* **Exercise instructions**: Below are some records. Print exactly the lines between the one holding "only columns 0:T." and the one holding "some are reserved.", inclusive, and nothing else.

== Provided material ==

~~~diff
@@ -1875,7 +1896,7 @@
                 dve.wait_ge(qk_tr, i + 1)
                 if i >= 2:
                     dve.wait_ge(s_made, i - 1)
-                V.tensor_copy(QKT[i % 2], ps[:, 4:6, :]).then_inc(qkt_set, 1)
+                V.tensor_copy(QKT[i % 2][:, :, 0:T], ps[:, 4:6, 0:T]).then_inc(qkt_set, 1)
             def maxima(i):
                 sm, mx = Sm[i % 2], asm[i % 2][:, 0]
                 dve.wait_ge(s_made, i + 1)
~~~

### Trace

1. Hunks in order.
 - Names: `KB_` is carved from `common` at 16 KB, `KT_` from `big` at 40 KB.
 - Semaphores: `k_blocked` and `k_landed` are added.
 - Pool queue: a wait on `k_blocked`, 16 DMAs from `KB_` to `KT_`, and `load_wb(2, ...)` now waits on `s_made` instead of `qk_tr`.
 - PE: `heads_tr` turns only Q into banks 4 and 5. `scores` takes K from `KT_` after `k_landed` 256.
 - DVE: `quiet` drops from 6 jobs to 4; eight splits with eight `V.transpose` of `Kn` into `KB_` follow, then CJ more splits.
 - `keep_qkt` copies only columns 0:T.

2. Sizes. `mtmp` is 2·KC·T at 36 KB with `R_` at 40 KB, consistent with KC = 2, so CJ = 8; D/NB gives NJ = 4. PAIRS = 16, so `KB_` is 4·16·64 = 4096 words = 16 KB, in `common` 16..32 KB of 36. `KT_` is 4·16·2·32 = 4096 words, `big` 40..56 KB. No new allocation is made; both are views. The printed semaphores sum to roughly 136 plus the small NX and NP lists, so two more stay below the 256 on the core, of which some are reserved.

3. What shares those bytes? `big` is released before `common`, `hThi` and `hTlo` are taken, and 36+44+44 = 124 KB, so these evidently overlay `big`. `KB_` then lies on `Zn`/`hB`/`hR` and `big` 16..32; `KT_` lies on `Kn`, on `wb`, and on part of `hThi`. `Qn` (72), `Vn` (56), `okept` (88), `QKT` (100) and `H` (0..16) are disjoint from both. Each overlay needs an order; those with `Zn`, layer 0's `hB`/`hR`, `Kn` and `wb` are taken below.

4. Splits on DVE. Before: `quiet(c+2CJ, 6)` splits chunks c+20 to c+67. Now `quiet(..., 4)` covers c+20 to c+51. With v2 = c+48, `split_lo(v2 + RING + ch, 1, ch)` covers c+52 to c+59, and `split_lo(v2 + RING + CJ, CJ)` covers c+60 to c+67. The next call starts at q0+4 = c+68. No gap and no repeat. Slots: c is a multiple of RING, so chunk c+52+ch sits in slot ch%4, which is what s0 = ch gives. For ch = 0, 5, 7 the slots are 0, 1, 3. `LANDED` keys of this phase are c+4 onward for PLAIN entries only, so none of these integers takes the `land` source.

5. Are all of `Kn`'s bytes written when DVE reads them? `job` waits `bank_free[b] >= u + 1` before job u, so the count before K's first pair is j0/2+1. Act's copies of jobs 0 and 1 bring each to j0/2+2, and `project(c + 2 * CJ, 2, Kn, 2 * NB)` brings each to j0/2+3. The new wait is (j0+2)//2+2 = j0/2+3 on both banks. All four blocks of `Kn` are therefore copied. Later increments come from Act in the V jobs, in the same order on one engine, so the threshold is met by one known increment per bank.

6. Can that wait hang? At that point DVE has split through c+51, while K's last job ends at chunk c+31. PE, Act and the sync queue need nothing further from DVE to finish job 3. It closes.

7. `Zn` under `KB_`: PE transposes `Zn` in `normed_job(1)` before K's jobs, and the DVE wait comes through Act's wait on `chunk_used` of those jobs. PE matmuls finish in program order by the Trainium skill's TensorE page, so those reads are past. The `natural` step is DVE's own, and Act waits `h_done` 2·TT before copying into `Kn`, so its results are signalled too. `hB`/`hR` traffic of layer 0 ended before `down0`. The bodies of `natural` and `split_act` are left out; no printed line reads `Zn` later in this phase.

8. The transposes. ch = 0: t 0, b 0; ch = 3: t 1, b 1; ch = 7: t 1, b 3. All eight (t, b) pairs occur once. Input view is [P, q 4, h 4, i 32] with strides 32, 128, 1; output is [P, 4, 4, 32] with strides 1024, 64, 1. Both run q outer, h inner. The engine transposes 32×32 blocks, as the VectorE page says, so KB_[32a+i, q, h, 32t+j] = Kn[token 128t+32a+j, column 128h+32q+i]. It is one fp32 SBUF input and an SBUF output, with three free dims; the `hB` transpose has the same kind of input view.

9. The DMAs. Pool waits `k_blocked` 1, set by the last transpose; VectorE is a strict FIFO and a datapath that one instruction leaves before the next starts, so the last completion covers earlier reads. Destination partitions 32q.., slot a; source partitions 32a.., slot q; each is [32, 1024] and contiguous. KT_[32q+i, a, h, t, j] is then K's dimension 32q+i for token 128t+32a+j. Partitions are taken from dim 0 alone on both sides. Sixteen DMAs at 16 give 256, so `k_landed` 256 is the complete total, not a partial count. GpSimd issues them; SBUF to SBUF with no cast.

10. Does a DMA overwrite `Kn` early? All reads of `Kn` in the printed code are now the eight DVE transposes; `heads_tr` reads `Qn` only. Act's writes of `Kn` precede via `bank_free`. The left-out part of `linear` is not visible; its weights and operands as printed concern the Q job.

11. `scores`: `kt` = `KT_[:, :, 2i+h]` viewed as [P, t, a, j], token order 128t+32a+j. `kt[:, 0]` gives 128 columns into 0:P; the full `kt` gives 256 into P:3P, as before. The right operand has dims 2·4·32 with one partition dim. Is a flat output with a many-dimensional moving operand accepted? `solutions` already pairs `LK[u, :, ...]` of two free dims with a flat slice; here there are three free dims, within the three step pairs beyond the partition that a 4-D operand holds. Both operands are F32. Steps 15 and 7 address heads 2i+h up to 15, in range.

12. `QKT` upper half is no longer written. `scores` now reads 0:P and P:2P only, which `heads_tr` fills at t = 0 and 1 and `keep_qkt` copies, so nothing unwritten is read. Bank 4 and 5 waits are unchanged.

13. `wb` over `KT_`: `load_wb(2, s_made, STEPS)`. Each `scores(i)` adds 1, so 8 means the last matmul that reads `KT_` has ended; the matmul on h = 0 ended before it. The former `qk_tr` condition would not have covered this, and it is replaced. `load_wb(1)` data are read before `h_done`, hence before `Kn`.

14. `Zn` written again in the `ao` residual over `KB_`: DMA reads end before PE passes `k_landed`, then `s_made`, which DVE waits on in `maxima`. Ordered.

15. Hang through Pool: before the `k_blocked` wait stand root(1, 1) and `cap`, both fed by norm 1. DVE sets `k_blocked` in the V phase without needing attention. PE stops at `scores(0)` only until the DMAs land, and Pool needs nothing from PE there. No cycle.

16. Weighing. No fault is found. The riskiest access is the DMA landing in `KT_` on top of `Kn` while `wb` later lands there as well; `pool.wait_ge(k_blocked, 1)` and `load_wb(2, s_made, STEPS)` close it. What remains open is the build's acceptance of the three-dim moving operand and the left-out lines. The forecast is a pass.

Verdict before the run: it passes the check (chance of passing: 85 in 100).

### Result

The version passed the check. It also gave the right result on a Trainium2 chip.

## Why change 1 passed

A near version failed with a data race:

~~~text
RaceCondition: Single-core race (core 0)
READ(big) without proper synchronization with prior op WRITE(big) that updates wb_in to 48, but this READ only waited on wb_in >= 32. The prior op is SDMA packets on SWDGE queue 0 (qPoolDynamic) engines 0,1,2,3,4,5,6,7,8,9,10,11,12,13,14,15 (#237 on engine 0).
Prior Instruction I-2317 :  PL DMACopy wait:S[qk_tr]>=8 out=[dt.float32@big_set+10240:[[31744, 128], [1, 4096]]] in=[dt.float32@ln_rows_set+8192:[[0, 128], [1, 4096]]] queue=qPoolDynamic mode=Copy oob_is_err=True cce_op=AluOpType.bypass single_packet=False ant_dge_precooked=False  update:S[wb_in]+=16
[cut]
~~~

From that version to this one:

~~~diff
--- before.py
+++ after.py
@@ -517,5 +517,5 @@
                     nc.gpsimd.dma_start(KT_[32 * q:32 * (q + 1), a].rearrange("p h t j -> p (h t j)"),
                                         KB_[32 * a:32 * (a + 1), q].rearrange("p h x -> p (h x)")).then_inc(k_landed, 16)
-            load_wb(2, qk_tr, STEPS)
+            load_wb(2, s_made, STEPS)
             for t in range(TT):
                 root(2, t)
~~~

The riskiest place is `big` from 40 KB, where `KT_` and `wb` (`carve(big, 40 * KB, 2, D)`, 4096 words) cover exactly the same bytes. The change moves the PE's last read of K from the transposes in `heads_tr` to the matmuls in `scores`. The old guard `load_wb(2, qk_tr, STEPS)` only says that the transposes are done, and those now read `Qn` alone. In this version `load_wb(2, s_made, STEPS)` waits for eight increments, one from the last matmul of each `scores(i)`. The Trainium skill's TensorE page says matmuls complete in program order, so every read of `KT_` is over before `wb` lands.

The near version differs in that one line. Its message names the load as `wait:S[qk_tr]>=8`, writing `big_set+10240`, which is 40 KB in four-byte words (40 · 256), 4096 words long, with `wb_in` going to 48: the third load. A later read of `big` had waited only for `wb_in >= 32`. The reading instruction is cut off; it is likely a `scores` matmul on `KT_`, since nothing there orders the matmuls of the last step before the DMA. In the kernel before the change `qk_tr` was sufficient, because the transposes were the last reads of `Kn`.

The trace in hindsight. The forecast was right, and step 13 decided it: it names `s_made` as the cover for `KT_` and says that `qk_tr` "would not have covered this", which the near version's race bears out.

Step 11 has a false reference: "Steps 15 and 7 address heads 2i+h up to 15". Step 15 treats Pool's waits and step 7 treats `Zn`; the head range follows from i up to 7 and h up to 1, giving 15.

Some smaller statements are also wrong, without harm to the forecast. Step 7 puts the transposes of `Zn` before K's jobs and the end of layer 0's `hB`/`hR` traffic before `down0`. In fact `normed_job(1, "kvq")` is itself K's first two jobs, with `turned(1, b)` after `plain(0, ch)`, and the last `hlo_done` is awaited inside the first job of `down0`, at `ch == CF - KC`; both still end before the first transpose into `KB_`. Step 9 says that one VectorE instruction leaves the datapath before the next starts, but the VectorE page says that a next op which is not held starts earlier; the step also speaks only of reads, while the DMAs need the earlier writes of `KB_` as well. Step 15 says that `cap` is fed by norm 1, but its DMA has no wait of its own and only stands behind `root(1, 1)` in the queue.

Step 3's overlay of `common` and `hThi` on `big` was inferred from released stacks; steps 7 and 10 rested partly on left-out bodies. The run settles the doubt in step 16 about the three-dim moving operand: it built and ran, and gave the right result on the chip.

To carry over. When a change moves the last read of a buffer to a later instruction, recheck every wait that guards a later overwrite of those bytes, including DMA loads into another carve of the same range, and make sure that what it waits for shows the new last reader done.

===

* **Exercise output**:
 - `keep_qkt` copies only columns 0:T.

2. Sizes. `mtmp` is 2·KC·T at 36 KB with `R_` at 40 KB, consistent with KC = 2, so CJ = 8; D/NB gives NJ = 4. PAIRS = 16, so `KB_` is 4·16·64 = 4096 words = 16 KB, in `common` 16..32 KB of 36. `KT_` is 4·16·2·32 = 4096 words, `big` 40..56 KB. No new allocation is made; both are views. The printed semaphores sum to roughly 136 plus the small NX and NP lists, so two more stay below the 256 on the core, of which some are reserved.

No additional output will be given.